Exercise directions
Scan the listing and copy each line where the word "moves" is present.

Data to use
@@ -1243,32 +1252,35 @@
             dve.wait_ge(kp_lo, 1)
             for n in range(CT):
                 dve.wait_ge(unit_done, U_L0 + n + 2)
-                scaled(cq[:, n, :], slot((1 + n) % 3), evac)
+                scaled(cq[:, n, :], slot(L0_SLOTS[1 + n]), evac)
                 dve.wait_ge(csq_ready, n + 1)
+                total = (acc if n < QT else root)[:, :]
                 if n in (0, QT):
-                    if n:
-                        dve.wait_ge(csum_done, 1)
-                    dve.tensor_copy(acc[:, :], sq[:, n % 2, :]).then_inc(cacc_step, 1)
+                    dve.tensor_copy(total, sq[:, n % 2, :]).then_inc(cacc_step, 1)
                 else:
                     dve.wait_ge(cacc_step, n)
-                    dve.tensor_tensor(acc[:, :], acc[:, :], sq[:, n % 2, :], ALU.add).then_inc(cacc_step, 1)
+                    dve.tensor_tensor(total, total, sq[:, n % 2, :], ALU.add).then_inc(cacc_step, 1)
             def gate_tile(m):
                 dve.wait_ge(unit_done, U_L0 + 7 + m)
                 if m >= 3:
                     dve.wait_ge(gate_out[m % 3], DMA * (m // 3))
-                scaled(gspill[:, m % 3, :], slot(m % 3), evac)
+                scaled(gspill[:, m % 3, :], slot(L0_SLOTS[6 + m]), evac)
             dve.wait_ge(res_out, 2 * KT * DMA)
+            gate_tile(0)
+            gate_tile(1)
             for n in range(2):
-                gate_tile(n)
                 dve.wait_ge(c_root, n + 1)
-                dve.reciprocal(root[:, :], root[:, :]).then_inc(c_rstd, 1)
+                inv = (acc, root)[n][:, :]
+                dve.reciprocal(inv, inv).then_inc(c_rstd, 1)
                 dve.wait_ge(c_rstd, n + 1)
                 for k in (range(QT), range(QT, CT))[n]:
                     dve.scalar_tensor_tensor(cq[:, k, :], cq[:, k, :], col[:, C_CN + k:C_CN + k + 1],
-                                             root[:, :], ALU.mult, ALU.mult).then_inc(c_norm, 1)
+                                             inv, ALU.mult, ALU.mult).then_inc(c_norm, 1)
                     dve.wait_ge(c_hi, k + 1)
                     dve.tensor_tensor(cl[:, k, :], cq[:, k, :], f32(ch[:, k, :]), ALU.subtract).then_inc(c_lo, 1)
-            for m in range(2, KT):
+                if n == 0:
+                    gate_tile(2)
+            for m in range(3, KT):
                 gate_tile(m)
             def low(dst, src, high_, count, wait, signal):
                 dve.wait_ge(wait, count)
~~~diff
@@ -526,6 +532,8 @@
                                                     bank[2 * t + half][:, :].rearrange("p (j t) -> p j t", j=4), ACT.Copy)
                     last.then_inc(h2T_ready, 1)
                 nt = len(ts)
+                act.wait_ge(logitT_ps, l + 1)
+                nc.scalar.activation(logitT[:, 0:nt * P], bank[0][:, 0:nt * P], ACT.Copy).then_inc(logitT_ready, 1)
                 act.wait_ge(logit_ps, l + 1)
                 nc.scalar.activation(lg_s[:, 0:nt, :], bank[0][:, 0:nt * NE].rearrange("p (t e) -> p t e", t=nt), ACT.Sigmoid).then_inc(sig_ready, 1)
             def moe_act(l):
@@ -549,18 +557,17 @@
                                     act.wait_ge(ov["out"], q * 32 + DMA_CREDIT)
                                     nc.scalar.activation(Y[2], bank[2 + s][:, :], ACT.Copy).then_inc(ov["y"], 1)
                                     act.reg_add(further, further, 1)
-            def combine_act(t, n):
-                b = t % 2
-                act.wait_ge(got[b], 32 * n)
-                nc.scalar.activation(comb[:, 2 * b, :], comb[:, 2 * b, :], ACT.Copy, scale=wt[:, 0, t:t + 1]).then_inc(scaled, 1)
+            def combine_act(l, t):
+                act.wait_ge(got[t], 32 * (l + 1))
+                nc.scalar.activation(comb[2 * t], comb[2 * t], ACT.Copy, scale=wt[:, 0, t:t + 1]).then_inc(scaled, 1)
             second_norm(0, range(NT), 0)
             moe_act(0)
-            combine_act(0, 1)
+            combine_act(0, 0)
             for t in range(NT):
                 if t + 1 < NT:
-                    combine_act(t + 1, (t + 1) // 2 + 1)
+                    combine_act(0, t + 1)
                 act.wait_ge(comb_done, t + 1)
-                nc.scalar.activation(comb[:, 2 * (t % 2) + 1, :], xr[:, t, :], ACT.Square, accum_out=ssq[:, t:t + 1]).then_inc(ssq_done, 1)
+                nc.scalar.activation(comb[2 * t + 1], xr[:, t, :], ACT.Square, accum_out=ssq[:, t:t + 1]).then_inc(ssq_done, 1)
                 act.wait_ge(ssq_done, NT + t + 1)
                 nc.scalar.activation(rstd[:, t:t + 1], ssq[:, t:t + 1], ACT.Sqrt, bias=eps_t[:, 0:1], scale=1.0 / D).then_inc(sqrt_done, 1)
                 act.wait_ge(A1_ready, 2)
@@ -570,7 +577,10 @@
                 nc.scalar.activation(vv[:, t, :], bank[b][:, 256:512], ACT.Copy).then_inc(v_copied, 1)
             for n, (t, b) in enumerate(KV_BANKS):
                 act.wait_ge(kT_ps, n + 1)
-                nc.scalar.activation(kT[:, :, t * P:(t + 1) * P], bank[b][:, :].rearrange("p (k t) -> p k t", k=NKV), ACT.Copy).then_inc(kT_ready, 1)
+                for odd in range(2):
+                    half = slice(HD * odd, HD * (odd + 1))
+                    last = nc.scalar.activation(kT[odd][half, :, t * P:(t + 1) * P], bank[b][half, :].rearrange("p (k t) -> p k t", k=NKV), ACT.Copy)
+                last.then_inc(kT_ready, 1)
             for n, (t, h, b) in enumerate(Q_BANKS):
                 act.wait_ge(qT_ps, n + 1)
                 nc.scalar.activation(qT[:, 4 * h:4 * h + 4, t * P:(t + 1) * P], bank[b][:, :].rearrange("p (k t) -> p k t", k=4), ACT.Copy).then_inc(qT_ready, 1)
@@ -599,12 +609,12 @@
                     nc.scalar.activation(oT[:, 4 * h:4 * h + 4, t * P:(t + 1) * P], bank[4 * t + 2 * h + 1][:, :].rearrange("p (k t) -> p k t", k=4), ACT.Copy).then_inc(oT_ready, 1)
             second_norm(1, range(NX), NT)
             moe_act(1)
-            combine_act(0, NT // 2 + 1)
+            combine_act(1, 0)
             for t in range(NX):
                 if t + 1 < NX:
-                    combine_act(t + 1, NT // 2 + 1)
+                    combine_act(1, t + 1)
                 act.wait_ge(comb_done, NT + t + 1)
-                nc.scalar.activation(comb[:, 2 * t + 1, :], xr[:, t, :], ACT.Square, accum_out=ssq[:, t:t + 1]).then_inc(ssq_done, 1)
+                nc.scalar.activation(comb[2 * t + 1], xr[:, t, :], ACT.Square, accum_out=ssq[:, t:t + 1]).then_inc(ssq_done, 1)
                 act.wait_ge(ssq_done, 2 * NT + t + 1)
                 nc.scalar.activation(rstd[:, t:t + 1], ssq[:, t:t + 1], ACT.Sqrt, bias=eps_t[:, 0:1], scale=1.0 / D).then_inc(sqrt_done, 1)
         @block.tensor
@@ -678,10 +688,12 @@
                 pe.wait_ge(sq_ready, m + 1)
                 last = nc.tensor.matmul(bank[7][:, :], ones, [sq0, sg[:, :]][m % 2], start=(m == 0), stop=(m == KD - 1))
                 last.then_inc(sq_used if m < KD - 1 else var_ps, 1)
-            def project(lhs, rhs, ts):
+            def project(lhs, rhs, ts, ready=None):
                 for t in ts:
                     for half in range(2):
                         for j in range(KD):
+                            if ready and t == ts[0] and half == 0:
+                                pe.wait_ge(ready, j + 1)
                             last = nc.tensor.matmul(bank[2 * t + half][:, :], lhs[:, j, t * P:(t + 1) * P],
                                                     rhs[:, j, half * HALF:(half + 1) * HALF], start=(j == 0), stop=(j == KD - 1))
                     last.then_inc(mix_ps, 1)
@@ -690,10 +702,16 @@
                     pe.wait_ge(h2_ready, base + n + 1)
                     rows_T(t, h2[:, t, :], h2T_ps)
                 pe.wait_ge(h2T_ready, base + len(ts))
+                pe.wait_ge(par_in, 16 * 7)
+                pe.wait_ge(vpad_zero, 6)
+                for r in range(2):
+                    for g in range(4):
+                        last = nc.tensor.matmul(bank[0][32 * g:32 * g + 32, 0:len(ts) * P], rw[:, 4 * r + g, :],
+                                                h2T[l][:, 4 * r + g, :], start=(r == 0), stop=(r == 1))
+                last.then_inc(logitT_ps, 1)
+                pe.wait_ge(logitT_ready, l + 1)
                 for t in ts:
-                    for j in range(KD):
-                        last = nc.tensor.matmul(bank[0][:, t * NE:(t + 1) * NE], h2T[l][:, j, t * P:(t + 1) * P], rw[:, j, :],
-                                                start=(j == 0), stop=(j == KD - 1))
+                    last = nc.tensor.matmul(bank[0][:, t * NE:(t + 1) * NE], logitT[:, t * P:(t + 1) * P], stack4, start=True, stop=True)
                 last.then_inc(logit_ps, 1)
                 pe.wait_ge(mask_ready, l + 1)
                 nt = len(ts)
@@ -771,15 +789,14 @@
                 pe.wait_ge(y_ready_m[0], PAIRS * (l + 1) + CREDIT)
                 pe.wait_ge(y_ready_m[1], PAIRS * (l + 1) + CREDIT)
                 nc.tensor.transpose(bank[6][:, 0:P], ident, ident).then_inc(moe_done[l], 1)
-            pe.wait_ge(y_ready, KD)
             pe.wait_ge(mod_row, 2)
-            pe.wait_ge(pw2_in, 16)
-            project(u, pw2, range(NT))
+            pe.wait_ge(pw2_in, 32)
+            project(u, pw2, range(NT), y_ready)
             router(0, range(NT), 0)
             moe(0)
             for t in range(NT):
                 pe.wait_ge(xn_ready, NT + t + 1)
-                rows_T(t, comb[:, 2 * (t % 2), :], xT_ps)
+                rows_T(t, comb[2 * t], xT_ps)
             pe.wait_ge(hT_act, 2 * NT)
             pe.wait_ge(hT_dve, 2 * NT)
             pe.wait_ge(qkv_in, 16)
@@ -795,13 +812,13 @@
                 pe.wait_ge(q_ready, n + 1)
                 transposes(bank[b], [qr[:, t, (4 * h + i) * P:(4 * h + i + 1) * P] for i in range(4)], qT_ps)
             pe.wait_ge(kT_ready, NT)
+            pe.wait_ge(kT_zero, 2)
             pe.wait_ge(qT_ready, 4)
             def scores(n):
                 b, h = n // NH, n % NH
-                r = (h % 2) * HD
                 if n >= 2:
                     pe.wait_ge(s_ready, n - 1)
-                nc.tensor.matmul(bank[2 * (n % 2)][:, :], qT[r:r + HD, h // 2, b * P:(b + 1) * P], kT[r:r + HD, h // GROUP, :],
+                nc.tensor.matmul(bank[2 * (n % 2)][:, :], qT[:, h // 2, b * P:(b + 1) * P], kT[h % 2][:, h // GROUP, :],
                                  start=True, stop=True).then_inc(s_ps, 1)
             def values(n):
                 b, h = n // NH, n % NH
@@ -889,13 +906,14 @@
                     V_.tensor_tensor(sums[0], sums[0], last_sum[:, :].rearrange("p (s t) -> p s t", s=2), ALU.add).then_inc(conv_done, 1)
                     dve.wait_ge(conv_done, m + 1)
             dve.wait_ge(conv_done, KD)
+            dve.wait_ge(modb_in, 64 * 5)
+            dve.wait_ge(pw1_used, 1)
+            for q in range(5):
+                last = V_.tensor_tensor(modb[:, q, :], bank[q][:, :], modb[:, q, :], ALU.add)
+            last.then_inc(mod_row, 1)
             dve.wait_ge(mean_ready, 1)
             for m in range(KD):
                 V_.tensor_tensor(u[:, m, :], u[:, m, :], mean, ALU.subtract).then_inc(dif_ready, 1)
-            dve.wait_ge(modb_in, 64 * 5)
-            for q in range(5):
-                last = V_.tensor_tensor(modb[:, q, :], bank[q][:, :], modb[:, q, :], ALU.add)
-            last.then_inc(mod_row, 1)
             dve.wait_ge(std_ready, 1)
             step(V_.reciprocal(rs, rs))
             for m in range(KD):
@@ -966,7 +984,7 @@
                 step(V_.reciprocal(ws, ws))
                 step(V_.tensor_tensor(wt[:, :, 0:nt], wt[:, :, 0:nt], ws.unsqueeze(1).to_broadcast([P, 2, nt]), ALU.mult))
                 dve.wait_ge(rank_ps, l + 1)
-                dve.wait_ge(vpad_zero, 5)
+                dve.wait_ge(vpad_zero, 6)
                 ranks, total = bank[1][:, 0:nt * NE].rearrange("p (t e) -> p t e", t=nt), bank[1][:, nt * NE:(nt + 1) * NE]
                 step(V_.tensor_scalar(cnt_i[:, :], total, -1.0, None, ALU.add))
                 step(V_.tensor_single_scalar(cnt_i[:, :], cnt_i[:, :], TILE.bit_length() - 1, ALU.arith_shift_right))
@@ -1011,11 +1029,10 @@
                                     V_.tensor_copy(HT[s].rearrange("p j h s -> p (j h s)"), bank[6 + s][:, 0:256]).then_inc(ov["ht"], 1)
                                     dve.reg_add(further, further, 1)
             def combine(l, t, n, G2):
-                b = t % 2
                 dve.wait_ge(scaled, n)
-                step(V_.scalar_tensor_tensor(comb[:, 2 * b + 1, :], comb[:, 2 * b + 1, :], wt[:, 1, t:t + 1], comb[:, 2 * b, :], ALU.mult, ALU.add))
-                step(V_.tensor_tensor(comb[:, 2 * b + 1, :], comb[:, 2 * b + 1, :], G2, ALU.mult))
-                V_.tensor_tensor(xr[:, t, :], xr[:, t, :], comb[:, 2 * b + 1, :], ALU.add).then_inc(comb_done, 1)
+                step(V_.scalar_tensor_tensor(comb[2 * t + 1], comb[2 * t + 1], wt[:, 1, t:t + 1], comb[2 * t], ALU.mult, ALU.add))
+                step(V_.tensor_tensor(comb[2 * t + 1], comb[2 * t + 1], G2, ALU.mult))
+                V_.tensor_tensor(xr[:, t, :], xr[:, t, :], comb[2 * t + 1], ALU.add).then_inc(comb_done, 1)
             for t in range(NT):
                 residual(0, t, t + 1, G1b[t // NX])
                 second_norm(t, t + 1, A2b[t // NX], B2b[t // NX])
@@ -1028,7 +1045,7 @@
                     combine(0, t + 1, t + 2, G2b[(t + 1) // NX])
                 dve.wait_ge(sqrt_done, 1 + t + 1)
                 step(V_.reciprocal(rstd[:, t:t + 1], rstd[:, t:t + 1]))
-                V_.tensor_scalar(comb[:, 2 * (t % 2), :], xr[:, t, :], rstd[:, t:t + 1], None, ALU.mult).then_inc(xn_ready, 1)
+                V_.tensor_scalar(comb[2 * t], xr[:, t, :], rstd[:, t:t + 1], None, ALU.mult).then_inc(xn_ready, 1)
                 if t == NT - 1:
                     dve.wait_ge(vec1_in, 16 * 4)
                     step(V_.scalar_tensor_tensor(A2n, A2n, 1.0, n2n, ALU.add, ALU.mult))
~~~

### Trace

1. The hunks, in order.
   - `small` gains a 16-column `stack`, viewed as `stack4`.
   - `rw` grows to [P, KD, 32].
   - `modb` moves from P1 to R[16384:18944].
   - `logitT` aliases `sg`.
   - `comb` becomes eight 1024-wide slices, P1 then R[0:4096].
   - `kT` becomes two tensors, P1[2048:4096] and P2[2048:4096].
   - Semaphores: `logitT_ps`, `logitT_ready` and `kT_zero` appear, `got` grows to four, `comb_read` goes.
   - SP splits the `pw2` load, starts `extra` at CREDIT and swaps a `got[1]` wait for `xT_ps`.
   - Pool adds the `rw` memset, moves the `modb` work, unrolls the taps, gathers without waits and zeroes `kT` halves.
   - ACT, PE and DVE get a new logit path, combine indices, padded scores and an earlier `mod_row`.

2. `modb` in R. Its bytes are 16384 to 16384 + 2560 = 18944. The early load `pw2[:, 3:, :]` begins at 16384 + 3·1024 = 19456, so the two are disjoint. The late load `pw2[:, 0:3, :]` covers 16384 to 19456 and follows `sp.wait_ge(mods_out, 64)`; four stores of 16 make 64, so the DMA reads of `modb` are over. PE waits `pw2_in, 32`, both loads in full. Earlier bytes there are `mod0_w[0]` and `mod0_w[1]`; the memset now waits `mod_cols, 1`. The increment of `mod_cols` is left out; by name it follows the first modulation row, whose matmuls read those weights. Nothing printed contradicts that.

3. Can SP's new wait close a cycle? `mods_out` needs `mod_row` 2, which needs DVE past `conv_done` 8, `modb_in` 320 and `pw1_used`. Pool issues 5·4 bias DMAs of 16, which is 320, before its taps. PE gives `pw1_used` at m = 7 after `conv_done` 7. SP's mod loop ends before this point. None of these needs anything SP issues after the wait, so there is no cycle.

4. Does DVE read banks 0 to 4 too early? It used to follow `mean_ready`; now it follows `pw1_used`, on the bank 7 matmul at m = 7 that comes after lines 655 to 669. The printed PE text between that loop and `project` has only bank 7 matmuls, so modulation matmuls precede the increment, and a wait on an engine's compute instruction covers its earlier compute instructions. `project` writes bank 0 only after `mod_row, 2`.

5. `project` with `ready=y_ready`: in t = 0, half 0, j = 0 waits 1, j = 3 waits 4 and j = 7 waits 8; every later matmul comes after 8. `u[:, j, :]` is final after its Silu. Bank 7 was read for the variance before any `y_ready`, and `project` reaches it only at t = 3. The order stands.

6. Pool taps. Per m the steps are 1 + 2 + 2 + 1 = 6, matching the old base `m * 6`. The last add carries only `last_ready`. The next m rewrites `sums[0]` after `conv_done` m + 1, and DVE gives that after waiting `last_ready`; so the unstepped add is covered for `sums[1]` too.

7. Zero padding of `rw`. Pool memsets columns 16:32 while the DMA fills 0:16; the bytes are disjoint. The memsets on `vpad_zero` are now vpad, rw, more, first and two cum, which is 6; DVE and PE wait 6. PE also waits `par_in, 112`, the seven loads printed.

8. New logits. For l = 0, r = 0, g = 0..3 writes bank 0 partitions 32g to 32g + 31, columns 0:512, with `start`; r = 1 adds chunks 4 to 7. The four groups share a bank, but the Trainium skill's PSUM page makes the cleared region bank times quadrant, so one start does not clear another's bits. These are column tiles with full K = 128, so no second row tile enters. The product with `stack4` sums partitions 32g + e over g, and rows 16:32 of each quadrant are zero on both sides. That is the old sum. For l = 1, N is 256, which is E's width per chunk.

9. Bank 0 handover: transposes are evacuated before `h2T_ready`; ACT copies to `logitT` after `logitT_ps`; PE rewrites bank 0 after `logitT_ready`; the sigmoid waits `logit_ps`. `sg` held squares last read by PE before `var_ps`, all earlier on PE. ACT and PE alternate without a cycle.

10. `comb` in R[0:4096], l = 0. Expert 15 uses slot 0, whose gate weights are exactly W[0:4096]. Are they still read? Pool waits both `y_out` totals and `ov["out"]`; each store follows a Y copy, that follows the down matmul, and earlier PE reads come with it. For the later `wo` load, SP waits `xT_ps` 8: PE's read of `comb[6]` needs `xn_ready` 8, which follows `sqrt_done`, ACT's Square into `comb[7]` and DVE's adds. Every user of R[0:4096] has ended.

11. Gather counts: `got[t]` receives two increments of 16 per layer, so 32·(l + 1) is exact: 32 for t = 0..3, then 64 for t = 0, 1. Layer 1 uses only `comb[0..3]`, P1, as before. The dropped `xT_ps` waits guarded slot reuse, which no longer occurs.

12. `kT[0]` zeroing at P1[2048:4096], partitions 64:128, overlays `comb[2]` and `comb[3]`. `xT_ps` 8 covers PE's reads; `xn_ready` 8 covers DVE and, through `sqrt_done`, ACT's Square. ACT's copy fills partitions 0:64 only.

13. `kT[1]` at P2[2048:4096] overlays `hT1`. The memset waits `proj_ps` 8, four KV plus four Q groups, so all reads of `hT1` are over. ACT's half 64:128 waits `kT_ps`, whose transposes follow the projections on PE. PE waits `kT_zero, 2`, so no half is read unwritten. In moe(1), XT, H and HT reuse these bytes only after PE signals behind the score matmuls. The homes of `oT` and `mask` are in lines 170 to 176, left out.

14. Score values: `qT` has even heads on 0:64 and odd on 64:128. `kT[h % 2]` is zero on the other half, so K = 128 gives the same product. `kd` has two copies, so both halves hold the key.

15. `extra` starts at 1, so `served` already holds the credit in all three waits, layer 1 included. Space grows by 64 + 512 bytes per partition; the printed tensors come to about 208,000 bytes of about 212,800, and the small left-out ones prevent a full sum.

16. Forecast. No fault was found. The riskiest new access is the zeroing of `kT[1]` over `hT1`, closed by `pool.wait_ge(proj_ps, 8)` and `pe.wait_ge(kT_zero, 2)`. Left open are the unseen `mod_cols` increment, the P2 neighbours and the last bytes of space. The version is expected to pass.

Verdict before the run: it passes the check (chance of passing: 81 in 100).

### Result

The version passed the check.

Problem solution
   - `modb` moves from P1 to R[16384:18944].
   - Pool adds the `rw` memset, moves the `modb` work, unrolls the taps, gathers without waits and zeroes `kT` halves.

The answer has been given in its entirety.